WORK TASK: Where the material below has a line containing "1. The diff, hunk by hunk.", start repeating exactly, and keep going through the line containing "2. Shapes. FT", with no other lines.
══ INPUT DATA
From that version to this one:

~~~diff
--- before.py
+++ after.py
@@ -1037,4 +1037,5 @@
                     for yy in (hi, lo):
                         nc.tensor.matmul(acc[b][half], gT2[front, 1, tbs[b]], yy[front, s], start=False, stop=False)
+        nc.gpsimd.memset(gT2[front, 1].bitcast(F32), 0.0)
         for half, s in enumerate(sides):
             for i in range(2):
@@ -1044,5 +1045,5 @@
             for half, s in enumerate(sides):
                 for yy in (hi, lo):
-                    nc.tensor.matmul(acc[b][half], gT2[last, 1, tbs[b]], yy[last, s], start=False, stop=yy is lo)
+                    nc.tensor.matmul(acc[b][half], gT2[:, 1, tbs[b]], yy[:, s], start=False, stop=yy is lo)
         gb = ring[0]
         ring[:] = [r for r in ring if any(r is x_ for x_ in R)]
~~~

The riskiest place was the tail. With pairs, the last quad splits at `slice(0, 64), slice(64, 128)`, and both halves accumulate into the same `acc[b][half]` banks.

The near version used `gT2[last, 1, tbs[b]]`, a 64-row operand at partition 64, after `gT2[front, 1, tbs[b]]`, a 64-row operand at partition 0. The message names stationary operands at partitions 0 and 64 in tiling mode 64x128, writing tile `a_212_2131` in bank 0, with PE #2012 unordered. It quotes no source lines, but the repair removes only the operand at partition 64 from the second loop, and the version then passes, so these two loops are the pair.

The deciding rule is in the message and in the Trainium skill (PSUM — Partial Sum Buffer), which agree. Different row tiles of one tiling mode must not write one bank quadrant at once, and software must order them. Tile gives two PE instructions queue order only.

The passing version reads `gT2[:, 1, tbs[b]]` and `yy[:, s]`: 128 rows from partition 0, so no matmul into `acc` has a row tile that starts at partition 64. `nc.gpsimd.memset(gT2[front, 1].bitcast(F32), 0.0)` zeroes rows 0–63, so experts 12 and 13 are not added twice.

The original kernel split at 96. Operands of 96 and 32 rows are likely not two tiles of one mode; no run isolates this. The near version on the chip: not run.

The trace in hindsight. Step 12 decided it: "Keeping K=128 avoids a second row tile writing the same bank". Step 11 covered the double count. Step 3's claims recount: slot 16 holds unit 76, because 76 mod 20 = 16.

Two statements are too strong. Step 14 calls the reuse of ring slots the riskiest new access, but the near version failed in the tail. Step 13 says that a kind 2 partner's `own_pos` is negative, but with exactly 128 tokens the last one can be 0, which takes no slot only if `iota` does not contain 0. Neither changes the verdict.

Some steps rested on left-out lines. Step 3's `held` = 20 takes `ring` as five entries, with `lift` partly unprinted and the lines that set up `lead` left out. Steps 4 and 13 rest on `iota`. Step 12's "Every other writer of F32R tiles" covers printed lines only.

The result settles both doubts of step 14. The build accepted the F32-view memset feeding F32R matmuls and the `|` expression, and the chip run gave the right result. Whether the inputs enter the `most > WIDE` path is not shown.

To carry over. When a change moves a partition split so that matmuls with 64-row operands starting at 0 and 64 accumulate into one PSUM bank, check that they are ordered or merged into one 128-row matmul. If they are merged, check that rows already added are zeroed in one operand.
════
══ INPUT DATA
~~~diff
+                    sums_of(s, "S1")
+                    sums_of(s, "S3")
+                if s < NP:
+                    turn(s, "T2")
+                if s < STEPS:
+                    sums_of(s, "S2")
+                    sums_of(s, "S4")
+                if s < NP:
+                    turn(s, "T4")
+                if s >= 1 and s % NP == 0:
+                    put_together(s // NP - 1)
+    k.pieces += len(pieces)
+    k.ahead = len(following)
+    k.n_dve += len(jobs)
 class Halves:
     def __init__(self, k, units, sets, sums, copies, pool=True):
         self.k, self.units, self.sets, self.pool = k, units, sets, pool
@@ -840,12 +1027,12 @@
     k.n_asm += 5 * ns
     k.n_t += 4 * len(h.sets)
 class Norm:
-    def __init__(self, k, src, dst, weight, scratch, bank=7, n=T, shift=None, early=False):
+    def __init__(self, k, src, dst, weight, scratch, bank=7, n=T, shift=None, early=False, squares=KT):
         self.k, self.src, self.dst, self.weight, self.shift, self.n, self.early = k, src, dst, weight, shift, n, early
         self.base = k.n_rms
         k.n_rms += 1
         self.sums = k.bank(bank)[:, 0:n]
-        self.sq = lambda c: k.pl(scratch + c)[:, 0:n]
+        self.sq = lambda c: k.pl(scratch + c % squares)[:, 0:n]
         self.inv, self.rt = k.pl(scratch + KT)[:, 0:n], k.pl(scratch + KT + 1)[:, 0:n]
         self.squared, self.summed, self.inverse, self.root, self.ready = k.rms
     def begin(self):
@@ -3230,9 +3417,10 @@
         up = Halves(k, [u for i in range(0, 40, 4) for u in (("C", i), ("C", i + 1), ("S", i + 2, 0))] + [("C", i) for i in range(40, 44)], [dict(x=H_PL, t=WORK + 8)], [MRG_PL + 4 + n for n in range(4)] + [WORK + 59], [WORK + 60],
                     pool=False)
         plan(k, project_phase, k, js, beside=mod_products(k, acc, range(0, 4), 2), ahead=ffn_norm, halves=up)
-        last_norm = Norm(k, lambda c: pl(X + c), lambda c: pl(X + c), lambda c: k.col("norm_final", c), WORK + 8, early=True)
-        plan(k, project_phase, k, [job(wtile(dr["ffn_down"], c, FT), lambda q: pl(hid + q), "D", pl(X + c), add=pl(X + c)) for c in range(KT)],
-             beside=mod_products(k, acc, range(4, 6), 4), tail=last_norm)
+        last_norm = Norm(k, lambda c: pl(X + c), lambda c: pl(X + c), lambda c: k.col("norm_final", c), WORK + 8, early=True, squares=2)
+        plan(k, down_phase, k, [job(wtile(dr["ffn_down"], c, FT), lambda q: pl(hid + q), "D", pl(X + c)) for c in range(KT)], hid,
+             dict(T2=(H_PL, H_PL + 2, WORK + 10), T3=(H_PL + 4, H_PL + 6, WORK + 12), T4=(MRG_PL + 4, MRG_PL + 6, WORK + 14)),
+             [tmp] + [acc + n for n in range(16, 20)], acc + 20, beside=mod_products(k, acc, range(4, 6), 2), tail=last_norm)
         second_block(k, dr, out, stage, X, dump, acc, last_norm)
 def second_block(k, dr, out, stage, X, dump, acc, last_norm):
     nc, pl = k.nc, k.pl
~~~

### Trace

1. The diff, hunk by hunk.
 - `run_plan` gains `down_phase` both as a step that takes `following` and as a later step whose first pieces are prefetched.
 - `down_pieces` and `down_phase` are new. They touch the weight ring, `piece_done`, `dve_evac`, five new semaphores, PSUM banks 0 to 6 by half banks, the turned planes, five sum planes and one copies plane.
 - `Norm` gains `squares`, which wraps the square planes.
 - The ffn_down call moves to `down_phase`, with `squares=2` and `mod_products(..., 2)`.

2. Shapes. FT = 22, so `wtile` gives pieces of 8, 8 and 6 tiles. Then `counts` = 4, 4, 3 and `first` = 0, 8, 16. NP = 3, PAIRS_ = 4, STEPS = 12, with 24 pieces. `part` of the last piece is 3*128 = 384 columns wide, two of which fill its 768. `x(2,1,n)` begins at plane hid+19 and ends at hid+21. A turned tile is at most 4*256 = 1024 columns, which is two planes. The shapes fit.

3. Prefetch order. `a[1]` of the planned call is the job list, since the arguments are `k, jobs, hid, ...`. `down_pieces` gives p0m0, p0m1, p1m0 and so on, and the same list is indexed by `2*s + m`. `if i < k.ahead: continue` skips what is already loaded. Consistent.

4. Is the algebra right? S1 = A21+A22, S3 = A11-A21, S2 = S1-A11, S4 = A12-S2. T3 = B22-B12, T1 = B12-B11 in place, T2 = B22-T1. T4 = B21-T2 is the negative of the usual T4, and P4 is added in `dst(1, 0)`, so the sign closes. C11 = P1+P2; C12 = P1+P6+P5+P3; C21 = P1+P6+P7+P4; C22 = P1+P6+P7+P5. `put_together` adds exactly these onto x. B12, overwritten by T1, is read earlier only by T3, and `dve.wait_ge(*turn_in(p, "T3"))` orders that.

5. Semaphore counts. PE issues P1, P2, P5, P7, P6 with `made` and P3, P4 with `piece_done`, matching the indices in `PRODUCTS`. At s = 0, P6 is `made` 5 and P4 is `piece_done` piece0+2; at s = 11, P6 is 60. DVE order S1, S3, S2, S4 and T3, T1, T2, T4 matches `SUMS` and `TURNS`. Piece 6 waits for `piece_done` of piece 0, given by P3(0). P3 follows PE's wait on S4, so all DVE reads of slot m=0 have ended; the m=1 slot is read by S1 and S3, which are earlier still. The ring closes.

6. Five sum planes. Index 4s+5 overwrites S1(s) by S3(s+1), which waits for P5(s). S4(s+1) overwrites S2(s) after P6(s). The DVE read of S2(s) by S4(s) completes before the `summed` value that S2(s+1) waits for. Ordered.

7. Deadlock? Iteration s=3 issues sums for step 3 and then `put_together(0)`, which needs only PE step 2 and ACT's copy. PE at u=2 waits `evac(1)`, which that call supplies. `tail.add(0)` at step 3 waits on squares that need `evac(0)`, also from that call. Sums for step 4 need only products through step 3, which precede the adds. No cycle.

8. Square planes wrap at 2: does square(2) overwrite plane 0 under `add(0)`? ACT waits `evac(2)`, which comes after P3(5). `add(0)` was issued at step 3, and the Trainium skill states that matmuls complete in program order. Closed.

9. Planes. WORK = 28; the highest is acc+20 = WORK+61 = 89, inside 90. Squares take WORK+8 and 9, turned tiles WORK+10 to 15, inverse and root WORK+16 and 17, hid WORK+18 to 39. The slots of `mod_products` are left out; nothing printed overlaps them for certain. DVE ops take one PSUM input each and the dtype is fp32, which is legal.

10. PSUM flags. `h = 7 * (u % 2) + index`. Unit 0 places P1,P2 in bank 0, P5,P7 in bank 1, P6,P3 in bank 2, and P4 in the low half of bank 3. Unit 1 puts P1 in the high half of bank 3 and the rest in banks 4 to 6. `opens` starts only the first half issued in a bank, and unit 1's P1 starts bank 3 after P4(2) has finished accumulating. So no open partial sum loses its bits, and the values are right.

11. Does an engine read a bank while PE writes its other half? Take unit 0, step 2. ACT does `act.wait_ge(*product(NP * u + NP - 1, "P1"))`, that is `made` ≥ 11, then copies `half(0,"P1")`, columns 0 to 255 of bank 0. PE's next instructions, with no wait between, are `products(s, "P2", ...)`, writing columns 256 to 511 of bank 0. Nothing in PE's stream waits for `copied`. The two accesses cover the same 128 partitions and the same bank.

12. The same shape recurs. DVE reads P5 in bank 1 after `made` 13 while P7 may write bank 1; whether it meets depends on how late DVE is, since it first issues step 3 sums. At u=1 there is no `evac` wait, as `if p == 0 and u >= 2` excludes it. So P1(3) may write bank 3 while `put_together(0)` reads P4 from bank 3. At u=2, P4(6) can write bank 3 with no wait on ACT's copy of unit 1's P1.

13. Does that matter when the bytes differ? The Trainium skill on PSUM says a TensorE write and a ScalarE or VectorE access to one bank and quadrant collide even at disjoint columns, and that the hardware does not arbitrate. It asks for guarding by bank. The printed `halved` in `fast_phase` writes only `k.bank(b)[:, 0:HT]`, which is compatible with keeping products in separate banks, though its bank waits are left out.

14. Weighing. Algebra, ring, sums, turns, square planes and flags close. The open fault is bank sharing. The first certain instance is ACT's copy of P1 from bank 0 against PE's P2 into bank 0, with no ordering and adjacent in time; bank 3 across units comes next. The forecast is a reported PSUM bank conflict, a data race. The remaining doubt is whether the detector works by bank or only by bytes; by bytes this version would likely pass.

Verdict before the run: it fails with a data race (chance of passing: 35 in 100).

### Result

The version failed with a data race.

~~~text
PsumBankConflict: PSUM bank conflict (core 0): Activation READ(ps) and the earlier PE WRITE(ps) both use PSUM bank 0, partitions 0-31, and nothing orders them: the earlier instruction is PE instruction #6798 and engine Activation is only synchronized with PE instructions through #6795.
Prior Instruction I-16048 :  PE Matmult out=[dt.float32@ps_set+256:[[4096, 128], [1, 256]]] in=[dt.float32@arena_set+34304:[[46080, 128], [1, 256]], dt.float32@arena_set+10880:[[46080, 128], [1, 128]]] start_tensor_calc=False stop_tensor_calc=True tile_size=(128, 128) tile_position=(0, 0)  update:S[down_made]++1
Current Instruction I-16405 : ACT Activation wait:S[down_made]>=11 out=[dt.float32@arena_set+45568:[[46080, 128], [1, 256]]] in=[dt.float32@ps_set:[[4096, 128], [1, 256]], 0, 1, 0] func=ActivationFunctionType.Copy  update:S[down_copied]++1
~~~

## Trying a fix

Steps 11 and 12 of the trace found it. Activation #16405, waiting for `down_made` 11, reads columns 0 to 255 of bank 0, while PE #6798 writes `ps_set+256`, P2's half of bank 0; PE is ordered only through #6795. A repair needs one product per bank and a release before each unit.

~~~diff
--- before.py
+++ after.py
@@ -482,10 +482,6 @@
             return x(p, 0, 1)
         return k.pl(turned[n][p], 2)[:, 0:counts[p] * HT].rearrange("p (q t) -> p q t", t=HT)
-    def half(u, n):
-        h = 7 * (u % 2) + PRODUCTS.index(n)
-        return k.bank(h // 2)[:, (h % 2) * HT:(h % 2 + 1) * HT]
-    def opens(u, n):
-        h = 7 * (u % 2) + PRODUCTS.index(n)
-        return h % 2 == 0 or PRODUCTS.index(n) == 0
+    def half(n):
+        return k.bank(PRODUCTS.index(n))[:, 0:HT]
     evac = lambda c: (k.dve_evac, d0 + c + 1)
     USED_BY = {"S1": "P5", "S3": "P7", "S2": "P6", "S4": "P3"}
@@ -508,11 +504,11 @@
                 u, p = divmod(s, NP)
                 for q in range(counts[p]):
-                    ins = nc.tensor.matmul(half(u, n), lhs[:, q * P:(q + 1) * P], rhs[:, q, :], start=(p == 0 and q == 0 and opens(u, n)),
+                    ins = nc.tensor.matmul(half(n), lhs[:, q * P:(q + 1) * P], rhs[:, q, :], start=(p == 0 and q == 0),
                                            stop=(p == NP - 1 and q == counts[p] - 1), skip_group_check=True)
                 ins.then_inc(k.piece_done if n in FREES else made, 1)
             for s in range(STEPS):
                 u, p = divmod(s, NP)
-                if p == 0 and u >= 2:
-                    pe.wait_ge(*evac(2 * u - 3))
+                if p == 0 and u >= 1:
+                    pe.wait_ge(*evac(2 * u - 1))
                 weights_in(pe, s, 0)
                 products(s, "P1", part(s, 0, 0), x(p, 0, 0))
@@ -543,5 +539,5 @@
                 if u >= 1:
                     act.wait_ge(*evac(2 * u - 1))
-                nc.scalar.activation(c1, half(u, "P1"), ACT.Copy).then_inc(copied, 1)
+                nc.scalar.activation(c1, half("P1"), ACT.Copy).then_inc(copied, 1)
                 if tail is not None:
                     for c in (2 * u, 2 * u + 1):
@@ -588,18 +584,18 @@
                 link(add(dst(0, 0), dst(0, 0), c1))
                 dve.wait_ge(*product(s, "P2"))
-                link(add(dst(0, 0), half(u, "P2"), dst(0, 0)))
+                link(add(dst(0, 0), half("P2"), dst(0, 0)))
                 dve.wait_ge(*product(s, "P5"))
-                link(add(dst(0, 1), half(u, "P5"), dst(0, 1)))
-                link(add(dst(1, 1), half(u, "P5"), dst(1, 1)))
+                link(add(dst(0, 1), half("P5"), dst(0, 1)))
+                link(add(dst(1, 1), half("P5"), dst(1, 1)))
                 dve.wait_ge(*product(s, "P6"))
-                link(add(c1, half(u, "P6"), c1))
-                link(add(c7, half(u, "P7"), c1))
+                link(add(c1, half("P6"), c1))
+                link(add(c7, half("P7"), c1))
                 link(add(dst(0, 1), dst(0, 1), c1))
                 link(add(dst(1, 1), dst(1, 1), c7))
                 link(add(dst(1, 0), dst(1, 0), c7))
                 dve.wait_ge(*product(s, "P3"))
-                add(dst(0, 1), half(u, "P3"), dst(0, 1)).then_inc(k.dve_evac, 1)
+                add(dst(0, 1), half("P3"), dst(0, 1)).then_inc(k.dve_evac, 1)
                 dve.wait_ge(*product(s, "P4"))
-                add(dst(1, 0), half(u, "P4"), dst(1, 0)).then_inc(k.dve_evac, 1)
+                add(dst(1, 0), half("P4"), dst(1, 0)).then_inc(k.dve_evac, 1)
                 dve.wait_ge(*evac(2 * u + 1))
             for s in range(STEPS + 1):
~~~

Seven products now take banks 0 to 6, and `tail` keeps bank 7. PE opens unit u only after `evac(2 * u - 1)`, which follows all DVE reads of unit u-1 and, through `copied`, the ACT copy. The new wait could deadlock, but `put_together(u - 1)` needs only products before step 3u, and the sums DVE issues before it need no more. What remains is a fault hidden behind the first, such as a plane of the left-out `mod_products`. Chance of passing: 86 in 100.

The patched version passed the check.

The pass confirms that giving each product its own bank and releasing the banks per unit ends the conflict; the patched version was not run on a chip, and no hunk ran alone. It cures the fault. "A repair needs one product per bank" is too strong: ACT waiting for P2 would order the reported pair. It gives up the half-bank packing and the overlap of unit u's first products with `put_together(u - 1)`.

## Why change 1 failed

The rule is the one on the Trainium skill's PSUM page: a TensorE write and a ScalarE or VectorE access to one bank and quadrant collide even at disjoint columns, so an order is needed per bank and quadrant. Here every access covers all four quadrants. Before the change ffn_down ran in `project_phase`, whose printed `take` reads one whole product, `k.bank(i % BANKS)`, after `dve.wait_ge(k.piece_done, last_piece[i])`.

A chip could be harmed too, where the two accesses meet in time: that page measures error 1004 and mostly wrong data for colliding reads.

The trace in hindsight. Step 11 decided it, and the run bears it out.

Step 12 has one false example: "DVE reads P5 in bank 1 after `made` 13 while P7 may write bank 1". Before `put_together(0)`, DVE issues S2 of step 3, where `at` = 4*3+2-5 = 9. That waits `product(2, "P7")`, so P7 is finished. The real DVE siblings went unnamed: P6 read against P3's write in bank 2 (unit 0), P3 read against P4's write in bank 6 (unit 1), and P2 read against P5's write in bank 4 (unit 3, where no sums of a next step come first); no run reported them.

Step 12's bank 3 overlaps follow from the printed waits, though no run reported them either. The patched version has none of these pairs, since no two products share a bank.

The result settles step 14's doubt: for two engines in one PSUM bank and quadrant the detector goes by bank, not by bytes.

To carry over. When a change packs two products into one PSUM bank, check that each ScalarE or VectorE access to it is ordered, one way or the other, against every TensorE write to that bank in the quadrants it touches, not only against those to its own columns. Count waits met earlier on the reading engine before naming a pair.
════
WRITTEN SOLUTION:
1. The diff, hunk by hunk.
 - `run_plan` gains `down_phase` both as a step that takes `following` and as a later step whose first pieces are prefetched.
 - `down_pieces` and `down_phase` are new. They touch the weight ring, `piece_done`, `dve_evac`, five new semaphores, PSUM banks 0 to 6 by half banks, the turned planes, five sum planes and one copies plane.
 - `Norm` gains `squares`, which wraps the square planes.
 - The ffn_down call moves to `down_phase`, with `squares=2` and `mod_products(..., 2)`.

2. Shapes. FT = 22, so `wtile` gives pieces of 8, 8 and 6 tiles. Then `counts` = 4, 4, 3 and `first` = 0, 8, 16. NP = 3, PAIRS_ = 4, STEPS = 12, with 24 pieces. `part` of the last piece is 3*128 = 384 columns wide, two of which fill its 768. `x(2,1,n)` begins at plane hid+19 and ends at hid+21. A turned tile is at most 4*256 = 1024 columns, which is two planes. The shapes fit.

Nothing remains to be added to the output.